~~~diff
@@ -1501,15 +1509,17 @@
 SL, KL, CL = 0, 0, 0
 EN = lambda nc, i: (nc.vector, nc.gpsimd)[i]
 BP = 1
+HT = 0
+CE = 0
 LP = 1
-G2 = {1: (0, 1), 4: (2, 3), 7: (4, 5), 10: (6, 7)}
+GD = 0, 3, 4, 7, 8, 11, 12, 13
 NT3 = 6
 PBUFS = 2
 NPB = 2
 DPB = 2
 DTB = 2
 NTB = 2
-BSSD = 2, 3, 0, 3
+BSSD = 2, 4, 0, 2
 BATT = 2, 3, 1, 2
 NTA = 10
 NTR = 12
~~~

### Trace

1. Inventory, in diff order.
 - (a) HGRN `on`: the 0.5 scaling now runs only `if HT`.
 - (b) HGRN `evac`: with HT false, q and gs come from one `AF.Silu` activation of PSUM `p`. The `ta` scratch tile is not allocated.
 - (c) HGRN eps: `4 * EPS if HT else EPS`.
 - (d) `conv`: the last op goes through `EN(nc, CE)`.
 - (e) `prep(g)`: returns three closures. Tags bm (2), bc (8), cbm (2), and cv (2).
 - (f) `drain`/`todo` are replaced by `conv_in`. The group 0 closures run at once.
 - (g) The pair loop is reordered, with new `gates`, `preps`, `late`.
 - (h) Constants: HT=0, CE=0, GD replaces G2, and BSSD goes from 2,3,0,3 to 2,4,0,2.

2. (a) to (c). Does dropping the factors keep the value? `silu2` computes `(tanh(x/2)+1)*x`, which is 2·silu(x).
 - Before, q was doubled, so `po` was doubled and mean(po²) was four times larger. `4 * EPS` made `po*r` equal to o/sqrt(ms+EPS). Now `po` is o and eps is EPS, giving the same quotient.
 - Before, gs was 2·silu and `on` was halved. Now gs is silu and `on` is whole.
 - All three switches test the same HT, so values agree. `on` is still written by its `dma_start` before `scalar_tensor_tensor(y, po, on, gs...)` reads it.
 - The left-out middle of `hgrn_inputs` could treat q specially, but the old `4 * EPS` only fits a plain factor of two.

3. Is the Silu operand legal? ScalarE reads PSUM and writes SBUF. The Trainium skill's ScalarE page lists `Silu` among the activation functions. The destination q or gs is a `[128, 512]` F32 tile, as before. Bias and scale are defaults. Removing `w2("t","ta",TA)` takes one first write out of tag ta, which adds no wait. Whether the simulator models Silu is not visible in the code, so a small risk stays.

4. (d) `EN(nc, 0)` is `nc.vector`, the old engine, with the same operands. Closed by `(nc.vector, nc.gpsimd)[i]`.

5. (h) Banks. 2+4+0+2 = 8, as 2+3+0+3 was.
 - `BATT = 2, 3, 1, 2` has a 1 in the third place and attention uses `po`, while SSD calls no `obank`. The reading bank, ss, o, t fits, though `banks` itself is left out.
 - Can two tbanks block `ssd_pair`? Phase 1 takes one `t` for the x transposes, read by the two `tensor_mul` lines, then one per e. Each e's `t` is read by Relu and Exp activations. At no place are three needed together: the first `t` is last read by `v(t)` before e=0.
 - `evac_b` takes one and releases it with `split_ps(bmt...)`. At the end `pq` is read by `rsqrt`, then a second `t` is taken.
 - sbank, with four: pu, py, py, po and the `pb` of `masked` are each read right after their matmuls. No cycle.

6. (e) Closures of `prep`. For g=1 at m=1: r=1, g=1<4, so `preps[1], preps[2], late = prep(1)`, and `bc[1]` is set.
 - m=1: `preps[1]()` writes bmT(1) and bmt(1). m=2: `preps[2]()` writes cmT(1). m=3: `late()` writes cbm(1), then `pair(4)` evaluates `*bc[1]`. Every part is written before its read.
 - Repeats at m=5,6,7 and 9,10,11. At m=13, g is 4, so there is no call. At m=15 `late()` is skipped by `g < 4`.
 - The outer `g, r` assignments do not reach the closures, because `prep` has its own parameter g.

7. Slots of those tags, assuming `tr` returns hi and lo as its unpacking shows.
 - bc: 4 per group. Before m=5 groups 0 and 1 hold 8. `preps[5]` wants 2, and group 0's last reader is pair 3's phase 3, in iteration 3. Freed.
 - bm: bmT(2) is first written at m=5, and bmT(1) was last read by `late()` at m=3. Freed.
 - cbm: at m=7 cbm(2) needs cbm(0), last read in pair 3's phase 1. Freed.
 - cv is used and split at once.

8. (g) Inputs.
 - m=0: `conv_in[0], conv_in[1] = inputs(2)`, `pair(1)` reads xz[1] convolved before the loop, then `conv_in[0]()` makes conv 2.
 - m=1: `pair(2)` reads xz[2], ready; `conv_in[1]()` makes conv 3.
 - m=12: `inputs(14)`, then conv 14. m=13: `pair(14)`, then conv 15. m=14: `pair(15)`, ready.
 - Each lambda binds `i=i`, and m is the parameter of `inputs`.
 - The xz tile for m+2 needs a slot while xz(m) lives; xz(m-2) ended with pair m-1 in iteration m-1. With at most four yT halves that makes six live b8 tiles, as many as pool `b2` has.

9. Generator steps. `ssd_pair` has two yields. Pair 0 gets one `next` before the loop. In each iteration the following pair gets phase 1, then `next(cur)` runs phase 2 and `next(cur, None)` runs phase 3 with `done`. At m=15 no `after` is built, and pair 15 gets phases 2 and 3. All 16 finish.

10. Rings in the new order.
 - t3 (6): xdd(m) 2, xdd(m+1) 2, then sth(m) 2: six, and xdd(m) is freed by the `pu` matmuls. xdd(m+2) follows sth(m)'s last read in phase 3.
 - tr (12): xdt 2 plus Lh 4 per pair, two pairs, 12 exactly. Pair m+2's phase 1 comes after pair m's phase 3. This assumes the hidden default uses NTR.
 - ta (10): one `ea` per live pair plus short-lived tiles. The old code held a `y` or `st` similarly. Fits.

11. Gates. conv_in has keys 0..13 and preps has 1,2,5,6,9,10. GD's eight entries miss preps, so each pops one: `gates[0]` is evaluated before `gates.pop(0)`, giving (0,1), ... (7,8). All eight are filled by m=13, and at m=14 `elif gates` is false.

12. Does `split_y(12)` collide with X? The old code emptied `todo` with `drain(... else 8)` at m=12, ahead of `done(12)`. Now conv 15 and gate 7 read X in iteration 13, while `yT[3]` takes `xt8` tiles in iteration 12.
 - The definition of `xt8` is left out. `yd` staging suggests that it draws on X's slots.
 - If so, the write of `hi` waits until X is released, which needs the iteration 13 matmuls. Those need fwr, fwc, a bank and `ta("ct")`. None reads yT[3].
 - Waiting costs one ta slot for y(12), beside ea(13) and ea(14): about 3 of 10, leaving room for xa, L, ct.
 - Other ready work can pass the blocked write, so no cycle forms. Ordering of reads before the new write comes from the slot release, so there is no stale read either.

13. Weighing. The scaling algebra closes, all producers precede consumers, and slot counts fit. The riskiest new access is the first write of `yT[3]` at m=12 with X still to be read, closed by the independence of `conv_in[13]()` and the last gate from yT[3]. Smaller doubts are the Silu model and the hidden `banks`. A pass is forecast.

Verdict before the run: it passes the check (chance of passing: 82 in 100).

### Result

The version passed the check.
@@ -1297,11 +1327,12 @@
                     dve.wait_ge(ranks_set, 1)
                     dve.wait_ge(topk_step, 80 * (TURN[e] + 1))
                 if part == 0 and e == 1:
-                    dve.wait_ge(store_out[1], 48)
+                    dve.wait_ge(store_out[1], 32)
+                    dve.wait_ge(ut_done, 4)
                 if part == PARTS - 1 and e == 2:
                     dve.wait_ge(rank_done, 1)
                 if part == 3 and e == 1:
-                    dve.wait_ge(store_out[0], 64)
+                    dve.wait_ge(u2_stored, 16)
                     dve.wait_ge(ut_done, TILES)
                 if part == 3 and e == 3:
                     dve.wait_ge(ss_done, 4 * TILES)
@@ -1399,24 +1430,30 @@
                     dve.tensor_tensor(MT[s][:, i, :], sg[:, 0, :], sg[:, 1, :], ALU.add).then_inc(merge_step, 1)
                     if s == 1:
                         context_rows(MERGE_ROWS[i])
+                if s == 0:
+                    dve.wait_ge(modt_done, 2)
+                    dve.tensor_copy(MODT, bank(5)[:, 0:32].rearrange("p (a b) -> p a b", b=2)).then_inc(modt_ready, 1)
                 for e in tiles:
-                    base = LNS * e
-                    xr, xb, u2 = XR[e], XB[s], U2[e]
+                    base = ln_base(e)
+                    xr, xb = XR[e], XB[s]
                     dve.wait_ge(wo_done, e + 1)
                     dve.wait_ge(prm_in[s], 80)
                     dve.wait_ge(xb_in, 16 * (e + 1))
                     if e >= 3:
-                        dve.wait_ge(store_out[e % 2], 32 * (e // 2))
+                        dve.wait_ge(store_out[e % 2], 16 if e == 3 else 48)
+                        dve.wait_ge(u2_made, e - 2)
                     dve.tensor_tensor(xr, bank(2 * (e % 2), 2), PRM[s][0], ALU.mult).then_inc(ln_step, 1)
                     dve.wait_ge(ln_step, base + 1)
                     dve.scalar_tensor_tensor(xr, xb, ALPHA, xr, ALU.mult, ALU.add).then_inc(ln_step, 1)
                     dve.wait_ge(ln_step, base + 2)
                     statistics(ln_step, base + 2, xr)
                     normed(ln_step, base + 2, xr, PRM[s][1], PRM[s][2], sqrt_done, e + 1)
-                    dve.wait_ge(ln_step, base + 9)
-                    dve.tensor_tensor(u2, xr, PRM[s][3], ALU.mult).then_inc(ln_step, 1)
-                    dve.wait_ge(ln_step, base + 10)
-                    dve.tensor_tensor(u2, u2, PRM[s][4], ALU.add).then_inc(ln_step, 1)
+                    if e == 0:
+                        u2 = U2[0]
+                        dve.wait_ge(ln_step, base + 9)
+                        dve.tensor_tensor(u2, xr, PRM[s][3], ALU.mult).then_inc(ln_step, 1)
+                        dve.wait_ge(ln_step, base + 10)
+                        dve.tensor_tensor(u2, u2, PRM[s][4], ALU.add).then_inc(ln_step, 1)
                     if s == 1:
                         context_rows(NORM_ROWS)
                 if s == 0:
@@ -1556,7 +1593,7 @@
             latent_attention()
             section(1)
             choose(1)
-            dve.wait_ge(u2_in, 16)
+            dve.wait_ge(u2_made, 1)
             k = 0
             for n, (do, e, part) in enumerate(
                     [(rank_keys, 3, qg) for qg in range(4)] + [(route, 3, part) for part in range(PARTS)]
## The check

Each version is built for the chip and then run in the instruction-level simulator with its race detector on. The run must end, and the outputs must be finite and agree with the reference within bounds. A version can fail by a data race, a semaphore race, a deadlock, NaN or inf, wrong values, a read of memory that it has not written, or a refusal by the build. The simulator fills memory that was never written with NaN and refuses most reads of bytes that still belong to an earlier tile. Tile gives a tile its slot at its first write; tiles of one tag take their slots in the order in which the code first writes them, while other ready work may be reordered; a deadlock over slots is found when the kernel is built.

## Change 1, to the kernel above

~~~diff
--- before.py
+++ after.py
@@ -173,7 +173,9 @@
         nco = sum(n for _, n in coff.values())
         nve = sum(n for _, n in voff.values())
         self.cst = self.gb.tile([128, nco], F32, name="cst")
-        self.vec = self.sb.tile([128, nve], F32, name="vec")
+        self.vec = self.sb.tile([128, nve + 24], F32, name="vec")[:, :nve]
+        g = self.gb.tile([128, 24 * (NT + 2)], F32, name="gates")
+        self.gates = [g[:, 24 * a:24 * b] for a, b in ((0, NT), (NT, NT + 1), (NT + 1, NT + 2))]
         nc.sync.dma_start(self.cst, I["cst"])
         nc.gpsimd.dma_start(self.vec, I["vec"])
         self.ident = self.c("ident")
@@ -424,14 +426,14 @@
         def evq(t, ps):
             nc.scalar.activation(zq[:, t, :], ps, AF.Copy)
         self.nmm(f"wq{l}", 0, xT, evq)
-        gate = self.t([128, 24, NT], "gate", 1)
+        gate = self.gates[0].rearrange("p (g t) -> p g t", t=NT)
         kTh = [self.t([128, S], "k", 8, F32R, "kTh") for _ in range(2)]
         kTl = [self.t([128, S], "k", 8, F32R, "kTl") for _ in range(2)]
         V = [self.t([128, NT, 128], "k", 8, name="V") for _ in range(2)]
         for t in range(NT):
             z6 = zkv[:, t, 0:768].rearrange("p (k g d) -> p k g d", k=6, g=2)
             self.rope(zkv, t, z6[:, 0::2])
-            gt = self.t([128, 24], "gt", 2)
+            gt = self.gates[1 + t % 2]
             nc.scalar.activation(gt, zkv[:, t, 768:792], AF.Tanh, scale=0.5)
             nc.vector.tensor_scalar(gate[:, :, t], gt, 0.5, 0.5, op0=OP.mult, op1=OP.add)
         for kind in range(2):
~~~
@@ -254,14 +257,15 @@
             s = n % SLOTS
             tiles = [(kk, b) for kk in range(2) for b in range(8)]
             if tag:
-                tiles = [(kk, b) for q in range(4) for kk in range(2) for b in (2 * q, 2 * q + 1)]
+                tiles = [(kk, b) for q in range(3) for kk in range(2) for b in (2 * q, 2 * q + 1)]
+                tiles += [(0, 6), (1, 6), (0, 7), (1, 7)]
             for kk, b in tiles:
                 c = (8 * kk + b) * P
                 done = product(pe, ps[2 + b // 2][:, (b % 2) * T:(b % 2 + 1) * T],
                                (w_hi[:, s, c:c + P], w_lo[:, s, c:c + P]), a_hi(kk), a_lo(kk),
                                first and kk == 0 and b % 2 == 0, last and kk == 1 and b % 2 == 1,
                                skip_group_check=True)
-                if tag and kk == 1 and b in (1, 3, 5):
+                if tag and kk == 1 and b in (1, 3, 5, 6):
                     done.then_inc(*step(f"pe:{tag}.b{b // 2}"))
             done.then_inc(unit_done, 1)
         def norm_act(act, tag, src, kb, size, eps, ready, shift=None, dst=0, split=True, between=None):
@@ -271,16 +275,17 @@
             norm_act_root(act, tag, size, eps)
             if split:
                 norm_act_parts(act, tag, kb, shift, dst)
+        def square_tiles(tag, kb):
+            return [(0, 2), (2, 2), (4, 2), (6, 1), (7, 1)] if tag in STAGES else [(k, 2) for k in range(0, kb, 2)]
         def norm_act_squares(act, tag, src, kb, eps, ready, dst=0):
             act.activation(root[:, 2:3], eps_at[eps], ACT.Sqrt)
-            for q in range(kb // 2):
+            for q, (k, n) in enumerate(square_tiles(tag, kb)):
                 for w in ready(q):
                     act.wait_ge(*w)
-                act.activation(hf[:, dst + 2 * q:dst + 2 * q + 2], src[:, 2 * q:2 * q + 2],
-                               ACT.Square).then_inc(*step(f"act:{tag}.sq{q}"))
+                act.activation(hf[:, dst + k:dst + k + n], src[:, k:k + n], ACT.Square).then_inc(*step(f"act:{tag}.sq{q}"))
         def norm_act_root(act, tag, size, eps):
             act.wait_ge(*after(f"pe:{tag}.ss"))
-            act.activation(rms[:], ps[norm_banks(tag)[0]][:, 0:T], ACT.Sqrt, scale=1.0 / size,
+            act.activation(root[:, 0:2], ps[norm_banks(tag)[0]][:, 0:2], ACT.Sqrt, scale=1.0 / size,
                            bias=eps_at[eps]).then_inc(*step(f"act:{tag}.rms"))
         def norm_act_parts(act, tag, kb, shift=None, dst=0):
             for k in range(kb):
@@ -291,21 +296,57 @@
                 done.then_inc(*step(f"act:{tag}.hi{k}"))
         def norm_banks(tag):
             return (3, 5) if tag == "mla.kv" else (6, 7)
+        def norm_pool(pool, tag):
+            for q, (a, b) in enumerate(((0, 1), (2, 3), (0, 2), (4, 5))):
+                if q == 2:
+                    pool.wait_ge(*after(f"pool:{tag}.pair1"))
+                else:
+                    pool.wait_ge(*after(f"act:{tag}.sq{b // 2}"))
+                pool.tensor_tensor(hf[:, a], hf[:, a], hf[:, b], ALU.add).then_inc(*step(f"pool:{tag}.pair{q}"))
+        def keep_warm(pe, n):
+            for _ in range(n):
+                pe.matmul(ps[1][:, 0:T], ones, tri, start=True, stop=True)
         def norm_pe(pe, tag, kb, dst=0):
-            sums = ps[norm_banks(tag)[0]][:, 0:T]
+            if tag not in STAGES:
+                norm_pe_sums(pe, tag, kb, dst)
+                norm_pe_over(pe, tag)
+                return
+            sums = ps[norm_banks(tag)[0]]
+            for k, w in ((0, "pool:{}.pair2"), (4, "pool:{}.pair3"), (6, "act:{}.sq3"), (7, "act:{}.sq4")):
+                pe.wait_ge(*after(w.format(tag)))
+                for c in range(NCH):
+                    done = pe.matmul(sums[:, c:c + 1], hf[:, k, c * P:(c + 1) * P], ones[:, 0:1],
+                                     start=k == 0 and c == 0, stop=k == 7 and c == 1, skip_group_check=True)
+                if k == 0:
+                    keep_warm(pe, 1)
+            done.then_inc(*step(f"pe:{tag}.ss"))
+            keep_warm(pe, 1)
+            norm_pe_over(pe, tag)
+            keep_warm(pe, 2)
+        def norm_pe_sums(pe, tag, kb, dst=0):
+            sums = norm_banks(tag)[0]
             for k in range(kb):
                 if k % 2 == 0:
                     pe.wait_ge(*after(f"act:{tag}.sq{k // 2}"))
◇ ◇ ◇
:: ASSIGNMENT ::
Scan the material above for the string "from" and return the lines that hold it.

:: TASK ANSWER ::
 - (b) HGRN `evac`: with HT false, q and gs come from one `AF.Silu` activation of PSUM `p`. The `ta` scratch tile is not allocated.
 - (h) Constants: HT=0, CE=0, GD replaces G2, and BSSD goes from 2,3,0,3 to 2,4,0,2.
 - Other ready work can pass the blocked write, so no cycle forms. Ordering of reads before the new write comes from the slot release, so there is no stale read either.
13. Weighing. The scaling algebra closes, all producers precede consumers, and slot counts fit. The riskiest new access is the first write of `yT[3]` at m=12 with X still to be read, closed by the independence of `conv_in[13]()` and the last gate from yT[3]. Smaller doubts are the Silu model and the hidden `banks`. A pass is forecast.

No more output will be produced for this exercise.